Record set Start Marker

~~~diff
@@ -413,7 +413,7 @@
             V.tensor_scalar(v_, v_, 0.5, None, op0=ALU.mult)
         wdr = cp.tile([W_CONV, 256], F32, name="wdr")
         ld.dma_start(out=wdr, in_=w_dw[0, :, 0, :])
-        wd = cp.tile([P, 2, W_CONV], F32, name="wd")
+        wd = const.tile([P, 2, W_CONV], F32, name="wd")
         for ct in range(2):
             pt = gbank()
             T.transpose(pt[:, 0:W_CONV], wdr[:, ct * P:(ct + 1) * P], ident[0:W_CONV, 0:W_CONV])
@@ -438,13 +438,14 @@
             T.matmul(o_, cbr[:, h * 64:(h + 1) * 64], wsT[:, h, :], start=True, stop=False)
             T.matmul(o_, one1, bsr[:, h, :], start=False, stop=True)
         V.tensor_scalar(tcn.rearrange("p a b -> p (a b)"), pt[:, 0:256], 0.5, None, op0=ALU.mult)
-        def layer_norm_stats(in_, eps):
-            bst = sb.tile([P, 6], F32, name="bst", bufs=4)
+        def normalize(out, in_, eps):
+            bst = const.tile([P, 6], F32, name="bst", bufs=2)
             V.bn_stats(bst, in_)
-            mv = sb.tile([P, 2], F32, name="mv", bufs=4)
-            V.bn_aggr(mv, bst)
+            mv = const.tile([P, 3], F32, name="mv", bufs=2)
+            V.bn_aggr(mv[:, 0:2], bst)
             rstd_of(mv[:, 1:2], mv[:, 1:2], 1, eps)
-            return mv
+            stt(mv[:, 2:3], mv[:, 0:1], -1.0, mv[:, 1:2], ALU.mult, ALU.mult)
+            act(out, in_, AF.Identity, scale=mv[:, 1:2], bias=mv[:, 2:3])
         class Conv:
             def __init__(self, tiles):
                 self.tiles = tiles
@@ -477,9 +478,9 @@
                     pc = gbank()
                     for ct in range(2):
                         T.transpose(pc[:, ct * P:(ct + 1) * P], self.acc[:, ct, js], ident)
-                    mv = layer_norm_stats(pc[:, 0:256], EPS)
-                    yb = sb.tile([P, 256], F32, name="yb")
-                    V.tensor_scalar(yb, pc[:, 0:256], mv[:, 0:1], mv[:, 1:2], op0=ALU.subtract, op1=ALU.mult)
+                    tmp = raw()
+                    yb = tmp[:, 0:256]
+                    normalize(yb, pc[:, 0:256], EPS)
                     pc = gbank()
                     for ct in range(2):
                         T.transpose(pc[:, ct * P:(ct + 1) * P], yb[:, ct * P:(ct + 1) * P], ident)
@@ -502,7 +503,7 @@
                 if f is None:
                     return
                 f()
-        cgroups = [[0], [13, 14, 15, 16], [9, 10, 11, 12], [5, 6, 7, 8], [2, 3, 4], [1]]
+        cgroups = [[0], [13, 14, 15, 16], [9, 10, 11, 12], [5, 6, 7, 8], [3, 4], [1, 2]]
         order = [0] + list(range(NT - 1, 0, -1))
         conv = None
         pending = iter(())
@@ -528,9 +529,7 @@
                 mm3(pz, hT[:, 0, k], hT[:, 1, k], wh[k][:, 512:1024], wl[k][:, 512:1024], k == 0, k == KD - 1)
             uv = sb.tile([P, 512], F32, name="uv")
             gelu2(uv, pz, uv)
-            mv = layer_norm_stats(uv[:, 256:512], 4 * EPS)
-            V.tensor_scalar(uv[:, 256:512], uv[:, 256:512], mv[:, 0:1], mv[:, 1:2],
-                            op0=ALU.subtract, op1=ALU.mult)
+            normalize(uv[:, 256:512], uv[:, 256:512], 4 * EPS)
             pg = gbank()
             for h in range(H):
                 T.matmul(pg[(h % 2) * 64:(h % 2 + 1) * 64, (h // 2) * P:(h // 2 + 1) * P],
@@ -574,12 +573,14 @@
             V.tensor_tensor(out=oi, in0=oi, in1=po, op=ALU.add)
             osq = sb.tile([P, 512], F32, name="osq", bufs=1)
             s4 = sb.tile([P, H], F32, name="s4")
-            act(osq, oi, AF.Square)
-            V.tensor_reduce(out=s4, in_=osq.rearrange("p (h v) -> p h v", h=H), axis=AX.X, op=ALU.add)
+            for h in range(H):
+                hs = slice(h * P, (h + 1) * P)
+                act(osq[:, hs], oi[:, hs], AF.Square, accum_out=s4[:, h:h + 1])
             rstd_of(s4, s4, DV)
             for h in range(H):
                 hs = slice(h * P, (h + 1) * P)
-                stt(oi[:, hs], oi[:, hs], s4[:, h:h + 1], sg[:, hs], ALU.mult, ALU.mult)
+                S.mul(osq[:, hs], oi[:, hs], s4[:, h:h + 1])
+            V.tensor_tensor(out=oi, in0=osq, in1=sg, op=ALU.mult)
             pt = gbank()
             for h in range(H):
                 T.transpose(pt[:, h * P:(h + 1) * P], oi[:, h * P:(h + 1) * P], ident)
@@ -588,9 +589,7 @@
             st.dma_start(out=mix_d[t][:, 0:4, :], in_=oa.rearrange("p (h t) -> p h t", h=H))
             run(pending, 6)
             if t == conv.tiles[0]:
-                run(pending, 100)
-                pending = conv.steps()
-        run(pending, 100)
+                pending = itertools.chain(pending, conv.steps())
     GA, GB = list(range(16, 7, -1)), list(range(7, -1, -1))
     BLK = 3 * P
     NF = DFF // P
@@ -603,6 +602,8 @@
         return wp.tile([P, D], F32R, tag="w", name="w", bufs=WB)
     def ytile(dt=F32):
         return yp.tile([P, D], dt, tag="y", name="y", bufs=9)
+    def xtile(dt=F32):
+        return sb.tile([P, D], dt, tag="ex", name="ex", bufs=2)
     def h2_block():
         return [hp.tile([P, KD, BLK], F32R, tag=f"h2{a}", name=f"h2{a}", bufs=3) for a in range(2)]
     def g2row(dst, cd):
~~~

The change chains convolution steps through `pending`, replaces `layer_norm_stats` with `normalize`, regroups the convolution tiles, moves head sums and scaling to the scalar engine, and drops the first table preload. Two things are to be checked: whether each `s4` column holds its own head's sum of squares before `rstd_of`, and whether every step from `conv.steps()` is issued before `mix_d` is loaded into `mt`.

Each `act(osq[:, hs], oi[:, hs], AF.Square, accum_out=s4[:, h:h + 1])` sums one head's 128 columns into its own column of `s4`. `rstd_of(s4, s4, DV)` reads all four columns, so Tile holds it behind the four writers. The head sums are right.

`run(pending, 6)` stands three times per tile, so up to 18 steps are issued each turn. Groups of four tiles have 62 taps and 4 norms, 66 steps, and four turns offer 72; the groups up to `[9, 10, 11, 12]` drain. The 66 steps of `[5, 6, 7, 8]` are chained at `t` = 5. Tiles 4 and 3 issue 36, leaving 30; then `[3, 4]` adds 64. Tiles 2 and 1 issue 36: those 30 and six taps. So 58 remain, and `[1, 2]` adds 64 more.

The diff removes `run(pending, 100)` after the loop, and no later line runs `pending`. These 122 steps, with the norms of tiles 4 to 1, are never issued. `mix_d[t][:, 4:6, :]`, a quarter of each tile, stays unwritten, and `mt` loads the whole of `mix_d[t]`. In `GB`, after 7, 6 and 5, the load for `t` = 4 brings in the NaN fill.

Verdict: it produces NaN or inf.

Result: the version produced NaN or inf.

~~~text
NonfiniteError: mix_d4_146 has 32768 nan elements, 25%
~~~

Record set End Marker
Record set Start Marker

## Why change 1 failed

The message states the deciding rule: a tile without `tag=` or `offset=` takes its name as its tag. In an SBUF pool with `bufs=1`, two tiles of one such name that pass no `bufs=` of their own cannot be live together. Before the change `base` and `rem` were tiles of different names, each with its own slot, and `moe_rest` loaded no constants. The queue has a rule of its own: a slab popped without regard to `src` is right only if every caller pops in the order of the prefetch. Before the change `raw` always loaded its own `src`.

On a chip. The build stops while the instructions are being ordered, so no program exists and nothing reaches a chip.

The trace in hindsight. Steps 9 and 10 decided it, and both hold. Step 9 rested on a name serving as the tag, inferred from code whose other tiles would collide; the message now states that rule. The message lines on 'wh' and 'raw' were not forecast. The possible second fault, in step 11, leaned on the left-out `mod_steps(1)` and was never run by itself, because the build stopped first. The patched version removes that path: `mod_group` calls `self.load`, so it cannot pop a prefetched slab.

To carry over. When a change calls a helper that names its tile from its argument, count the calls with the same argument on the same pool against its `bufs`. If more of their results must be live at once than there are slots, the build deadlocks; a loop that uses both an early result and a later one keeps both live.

Record set End Marker

> **Exercise details**
From the entries above, copy every line where the word "four" shows up.

> **Exercise solution**
Each `act(osq[:, hs], oi[:, hs], AF.Square, accum_out=s4[:, h:h + 1])` sums one head's 128 columns into its own column of `s4`. `rstd_of(s4, s4, DV)` reads all four columns, so Tile holds it behind the four writers. The head sums are right.
`run(pending, 6)` stands three times per tile, so up to 18 steps are issued each turn. Groups of four tiles have 62 taps and 4 norms, 66 steps, and four turns offer 72; the groups up to `[9, 10, 11, 12]` drain. The 66 steps of `[5, 6, 7, 8]` are chained at `t` = 5. Tiles 4 and 3 issue 36, leaving 30; then `[3, 4]` adds 64. Tiles 2 and 1 issue 36: those 30 and six taps. So 58 remain, and `[1, 2]` adds 64 more.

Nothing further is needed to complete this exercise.